INPUT RECORDS ::
%%

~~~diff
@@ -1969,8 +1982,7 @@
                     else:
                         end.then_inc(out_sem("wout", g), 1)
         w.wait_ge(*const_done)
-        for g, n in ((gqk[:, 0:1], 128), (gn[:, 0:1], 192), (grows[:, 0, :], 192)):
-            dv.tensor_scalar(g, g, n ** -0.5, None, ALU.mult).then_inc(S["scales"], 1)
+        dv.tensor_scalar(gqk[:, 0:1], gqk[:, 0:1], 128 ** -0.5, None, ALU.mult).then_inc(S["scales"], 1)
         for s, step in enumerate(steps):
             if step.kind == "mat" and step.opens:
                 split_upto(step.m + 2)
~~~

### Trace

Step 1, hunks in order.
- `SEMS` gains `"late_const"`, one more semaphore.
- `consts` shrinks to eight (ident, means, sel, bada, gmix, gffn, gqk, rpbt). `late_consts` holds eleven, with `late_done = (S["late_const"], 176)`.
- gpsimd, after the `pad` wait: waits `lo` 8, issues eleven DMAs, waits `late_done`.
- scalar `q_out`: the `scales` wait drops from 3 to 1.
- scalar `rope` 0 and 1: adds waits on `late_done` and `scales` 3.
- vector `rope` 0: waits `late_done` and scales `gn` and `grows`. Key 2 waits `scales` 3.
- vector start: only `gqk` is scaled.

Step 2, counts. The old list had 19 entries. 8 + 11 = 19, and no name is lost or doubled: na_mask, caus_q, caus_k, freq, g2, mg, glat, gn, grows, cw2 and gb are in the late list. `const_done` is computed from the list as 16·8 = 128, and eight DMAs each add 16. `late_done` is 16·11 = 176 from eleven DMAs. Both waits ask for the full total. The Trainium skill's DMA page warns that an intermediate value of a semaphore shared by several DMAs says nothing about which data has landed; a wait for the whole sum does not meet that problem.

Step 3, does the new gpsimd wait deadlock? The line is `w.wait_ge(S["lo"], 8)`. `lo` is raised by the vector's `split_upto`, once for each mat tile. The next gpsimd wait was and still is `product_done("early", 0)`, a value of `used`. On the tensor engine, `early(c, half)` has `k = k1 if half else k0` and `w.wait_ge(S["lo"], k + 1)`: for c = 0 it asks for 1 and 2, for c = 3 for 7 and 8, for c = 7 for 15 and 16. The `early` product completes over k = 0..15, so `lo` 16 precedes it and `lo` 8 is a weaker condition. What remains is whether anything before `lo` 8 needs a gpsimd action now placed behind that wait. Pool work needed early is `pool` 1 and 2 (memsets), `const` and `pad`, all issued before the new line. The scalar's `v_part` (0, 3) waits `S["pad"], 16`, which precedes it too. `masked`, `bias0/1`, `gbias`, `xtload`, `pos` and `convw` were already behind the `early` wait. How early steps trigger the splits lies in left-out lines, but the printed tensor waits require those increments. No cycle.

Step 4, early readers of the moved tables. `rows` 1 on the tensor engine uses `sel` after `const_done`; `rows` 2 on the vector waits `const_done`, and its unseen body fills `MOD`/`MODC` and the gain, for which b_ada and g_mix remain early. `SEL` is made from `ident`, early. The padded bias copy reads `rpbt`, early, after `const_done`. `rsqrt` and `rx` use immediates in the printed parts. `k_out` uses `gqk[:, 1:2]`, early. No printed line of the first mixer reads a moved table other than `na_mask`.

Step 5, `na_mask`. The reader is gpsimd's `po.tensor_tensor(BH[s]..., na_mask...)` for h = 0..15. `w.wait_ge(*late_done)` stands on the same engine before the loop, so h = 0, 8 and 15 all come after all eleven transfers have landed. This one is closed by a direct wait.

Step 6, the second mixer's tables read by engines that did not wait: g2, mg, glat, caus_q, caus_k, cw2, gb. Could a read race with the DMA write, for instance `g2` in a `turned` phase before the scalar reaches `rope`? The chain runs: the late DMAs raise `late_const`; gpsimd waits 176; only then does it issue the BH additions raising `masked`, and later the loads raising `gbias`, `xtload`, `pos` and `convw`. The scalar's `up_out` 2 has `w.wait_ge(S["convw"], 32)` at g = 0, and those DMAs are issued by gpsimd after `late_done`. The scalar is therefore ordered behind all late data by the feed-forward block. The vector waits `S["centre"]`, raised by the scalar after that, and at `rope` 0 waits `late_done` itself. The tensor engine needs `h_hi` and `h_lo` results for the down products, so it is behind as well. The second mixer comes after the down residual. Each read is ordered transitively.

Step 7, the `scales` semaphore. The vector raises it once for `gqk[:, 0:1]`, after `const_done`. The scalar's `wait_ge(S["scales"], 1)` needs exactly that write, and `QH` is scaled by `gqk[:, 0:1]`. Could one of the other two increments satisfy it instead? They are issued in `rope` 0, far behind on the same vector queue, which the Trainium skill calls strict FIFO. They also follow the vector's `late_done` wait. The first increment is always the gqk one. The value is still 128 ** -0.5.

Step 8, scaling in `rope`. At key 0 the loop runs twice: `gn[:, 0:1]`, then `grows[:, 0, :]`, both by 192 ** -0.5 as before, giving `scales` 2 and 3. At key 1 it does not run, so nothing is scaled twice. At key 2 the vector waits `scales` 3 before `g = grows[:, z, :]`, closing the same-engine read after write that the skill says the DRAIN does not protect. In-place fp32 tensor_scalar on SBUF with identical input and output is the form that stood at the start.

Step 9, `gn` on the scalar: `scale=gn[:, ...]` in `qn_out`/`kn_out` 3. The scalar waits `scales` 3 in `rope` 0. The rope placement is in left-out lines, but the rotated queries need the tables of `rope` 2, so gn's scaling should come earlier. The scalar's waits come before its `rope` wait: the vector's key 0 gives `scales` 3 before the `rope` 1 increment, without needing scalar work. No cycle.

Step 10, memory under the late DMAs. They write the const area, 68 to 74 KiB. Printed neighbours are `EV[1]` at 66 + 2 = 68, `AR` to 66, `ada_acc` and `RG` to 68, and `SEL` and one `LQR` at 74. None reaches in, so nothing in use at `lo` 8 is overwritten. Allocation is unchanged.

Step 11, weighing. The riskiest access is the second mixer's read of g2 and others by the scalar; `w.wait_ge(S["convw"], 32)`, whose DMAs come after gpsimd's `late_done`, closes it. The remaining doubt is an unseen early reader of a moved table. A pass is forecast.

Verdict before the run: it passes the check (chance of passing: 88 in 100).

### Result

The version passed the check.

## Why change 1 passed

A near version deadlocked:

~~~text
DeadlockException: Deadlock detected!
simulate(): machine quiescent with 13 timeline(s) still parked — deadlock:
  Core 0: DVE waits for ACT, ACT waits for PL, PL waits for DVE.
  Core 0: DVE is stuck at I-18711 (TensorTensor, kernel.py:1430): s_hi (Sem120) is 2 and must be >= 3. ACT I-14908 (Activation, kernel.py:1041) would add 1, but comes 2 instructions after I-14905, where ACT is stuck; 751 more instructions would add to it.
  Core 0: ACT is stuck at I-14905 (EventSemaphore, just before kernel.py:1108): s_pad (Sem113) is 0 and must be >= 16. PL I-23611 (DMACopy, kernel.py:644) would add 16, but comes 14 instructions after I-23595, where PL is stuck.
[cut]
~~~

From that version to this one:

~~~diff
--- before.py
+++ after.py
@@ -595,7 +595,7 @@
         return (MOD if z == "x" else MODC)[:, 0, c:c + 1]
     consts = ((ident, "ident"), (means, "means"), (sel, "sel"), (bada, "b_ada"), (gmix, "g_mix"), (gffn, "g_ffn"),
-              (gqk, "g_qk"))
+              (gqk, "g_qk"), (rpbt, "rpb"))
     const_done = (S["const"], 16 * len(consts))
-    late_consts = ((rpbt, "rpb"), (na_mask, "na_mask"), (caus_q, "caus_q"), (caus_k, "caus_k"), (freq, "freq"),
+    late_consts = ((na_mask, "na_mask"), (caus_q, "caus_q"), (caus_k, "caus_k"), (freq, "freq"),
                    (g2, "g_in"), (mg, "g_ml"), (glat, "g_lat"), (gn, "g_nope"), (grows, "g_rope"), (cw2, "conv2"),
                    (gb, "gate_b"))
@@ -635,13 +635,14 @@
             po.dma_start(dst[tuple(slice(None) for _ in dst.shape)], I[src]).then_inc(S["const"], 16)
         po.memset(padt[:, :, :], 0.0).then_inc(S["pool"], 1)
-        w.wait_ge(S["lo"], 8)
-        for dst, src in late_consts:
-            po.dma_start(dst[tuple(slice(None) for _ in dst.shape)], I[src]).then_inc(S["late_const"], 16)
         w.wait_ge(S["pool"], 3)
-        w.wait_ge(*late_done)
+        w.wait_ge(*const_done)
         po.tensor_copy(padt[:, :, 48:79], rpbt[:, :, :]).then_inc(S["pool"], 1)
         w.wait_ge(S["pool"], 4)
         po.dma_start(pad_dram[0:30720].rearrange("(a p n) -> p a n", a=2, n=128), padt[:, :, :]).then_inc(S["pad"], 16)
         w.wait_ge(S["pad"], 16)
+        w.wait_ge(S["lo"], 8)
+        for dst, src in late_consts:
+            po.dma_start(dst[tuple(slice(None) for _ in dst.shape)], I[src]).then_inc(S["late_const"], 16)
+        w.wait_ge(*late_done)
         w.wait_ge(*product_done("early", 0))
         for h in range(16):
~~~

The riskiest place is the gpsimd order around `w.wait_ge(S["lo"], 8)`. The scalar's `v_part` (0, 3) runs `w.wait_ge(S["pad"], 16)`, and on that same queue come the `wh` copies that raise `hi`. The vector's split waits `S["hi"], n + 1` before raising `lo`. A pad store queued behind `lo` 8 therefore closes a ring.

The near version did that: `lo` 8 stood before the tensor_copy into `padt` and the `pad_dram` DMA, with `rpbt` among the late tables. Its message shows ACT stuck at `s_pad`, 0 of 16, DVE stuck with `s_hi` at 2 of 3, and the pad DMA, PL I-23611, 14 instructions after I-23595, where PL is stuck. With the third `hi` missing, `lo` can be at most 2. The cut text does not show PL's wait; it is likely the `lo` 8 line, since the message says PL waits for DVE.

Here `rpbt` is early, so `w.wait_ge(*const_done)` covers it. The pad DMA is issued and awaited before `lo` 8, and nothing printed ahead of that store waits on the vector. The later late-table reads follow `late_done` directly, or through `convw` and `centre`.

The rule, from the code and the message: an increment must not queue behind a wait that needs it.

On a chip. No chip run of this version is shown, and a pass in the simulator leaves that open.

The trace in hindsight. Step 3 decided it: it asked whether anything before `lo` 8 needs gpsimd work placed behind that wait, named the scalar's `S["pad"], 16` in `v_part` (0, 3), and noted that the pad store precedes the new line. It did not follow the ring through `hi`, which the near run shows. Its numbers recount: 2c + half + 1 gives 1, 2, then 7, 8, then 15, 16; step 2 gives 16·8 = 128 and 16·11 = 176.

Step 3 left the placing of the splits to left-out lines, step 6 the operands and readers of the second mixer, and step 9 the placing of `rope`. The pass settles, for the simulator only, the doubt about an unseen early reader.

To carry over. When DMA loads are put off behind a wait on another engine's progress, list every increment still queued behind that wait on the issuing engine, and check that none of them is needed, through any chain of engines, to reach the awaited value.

%%

TO DO :: Retype the entries above exactly, but only from the line containing "Key 2 waits" through the line containing "- vector start: only", both included.

OUTPUT FOR THIS EXERCISE ::
- vector `rope` 0: waits `late_done` and scales `gn` and `grows`. Key 2 waits `scales` 3.
- vector start: only `gqk` is scaled.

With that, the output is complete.